> **WHAT THE TASK REQUIRES**:
Pick the lines holding the string "noise" out of the records and copy them.

> **MATERIAL SHOWN**:
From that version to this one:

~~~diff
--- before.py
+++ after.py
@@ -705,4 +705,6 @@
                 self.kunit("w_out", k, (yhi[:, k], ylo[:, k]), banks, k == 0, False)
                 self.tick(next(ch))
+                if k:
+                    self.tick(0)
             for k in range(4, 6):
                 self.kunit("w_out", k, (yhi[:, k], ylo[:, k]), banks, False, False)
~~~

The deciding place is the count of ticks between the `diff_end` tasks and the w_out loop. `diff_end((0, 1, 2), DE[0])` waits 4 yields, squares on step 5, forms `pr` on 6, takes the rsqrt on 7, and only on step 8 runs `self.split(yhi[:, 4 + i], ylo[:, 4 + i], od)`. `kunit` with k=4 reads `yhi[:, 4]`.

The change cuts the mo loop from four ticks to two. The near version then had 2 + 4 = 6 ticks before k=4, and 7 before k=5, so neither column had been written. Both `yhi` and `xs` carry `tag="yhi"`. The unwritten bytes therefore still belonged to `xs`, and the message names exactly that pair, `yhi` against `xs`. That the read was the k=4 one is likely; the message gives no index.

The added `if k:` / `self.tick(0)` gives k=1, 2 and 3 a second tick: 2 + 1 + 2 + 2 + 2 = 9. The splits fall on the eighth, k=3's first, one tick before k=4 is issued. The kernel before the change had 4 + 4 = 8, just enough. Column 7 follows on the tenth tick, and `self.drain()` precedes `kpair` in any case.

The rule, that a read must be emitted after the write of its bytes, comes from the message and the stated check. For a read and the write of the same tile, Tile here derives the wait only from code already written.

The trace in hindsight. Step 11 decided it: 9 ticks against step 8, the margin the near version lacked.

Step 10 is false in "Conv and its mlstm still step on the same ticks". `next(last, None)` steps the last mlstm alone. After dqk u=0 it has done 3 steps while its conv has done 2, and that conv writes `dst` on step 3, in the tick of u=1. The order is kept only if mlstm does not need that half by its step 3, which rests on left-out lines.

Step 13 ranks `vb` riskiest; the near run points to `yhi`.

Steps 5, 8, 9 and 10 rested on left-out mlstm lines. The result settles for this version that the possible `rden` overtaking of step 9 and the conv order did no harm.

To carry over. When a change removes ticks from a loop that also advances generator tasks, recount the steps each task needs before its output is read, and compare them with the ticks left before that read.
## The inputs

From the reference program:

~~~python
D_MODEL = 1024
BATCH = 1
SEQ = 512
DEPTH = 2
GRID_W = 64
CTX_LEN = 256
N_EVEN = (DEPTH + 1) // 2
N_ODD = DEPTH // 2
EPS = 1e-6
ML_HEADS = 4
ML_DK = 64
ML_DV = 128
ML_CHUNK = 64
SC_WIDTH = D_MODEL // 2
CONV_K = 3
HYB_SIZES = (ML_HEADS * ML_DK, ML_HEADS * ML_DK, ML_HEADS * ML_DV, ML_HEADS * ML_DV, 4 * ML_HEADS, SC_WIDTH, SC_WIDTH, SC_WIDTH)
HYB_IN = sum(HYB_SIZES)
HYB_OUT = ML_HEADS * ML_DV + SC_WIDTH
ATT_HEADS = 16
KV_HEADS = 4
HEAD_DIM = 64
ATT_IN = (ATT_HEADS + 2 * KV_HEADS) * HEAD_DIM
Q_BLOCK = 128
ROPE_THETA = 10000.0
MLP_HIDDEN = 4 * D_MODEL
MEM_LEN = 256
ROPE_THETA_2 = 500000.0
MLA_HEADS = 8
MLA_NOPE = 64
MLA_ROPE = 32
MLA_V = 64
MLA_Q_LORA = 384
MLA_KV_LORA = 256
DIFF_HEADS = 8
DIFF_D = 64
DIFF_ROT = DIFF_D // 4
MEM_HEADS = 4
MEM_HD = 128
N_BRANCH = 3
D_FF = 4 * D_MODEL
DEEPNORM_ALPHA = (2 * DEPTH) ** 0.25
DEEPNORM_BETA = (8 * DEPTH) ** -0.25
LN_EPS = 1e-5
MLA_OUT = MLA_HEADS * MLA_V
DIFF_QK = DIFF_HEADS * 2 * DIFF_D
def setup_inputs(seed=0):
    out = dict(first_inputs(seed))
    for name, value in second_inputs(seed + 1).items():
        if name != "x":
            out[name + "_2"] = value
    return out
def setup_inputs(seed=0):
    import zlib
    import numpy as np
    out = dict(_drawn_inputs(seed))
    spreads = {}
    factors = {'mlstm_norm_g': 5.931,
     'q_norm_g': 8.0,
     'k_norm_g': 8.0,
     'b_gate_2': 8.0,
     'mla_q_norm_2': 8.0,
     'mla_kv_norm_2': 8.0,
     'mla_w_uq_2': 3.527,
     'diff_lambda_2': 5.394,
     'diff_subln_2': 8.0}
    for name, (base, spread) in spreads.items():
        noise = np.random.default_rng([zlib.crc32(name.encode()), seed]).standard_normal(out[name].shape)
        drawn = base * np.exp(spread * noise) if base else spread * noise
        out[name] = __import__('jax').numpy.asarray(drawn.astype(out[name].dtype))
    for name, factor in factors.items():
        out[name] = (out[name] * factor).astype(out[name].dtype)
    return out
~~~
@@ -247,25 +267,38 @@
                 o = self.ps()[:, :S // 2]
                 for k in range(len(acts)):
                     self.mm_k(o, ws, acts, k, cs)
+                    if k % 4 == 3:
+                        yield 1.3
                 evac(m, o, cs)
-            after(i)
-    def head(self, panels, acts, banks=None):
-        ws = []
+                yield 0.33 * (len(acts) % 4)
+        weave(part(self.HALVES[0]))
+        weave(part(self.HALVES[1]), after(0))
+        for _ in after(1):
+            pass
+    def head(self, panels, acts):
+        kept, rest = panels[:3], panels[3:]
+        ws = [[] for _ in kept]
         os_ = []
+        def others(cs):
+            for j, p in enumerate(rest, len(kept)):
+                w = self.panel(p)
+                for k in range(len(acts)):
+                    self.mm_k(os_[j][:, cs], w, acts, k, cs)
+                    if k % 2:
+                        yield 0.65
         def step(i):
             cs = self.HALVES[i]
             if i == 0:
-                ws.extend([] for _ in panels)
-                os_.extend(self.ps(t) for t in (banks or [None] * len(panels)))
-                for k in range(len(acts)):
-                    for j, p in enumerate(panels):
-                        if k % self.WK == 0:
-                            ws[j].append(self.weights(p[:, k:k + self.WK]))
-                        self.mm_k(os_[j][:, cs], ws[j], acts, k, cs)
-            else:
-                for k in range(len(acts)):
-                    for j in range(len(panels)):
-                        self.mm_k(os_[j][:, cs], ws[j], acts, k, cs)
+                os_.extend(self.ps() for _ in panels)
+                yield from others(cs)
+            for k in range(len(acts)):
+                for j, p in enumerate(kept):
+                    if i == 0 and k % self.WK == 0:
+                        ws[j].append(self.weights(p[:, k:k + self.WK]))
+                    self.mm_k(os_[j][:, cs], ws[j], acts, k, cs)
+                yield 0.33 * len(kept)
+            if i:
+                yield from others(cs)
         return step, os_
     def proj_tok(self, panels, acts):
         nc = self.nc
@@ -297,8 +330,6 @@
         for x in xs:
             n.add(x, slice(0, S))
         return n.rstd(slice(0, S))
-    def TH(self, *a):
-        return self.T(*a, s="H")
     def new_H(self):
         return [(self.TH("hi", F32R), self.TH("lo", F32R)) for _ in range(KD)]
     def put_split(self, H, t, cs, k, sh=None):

> **PROBLEM SOLUTION**:
        noise = np.random.default_rng([zlib.crc32(name.encode()), seed]).standard_normal(out[name].shape)
        drawn = base * np.exp(spread * noise) if base else spread * noise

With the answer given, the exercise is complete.